Copy out each line of the data that contains "DMAs".

SOURCE INFORMATION START

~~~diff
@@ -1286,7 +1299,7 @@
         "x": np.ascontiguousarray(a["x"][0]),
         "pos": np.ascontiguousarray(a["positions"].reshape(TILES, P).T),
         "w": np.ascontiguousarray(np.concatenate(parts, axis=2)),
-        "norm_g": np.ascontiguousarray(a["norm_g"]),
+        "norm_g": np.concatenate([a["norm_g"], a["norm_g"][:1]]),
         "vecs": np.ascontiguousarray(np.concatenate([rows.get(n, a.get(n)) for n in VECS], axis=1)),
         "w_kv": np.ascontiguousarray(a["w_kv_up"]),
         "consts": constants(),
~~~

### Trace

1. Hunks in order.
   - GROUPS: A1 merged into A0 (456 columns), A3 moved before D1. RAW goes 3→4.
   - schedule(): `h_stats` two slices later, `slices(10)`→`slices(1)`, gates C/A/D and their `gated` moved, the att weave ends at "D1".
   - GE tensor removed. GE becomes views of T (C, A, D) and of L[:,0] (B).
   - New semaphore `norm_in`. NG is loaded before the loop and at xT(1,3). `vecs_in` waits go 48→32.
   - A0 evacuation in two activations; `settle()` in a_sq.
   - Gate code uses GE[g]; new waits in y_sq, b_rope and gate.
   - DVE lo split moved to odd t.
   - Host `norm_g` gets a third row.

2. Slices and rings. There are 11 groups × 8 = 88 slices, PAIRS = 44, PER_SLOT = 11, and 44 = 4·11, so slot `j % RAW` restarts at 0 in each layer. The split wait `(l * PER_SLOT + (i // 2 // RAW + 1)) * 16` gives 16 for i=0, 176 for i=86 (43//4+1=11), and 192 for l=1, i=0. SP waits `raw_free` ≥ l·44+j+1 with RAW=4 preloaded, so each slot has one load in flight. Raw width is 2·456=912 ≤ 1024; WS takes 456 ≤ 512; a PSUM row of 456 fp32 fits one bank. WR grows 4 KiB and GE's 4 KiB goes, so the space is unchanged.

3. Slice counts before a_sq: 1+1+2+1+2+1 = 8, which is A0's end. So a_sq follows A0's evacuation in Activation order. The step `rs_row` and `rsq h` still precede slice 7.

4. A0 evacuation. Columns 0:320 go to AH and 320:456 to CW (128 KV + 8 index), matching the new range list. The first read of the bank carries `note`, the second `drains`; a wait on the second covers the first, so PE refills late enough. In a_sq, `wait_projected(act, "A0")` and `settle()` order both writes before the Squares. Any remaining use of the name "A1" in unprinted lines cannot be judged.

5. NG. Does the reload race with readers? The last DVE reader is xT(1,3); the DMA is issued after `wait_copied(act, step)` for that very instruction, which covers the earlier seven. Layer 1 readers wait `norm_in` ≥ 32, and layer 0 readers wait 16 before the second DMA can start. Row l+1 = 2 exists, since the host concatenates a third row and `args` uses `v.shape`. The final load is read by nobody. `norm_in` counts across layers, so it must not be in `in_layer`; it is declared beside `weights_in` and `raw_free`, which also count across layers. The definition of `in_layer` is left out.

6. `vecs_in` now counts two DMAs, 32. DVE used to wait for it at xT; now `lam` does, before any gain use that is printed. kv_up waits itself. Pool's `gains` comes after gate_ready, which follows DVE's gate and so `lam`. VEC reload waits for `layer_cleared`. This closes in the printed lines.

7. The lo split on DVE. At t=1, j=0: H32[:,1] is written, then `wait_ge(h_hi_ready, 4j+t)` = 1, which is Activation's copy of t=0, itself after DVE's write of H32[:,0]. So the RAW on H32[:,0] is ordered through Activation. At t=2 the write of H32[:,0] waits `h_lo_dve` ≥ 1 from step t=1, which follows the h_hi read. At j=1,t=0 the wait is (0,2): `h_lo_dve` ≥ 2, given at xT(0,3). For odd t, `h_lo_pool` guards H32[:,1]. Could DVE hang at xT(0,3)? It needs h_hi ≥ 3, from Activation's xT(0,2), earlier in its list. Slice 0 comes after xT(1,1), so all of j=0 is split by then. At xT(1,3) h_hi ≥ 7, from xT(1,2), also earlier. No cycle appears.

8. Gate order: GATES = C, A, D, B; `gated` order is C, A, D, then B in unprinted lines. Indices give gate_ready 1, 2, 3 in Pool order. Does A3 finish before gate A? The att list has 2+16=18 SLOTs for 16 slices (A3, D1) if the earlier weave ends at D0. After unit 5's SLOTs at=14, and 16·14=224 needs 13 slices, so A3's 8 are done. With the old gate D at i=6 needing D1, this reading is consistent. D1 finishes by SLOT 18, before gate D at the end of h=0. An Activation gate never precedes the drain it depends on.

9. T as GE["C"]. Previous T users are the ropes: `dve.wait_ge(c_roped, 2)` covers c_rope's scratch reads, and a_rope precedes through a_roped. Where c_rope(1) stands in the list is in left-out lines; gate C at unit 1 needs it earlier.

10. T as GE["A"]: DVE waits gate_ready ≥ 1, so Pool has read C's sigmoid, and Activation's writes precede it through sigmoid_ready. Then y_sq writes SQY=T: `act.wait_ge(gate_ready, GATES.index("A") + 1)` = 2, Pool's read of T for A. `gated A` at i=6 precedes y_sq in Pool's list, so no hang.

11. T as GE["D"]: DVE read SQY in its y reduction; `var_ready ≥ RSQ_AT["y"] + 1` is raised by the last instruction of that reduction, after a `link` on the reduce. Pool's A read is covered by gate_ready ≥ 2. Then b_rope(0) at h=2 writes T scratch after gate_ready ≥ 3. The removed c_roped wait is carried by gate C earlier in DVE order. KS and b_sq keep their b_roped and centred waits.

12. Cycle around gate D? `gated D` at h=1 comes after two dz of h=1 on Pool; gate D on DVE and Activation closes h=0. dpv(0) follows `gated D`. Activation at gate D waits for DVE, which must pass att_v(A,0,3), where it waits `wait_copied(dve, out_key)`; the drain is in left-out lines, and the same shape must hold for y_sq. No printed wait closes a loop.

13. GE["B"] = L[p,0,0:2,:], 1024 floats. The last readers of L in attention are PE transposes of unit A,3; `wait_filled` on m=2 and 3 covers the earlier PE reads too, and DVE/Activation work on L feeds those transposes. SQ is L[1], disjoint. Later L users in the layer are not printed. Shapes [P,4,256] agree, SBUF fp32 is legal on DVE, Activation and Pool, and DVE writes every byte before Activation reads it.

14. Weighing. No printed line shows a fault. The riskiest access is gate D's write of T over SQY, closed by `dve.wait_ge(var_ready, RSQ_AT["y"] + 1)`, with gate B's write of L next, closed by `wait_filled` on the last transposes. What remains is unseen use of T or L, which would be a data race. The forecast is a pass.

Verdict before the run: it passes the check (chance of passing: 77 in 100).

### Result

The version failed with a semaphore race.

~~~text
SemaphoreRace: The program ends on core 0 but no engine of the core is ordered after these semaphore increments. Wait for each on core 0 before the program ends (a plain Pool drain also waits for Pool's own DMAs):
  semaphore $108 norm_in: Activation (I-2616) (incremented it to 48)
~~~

SOURCE INFORMATION END

▶ _ANSWER FOR THIS EXERCISE_
6. `vecs_in` now counts two DMAs, 32. DVE used to wait for it at xT; now `lam` does, before any gain use that is printed. kv_up waits itself. Pool's `gains` comes after gate_ready, which follows DVE's gate and so `lam`. VEC reload waits for `layer_cleared`. This closes in the printed lines.
SemaphoreRace: The program ends on core 0 but no engine of the core is ordered after these semaphore increments. Wait for each on core 0 before the program ends (a plain Pool drain also waits for Pool's own DMAs):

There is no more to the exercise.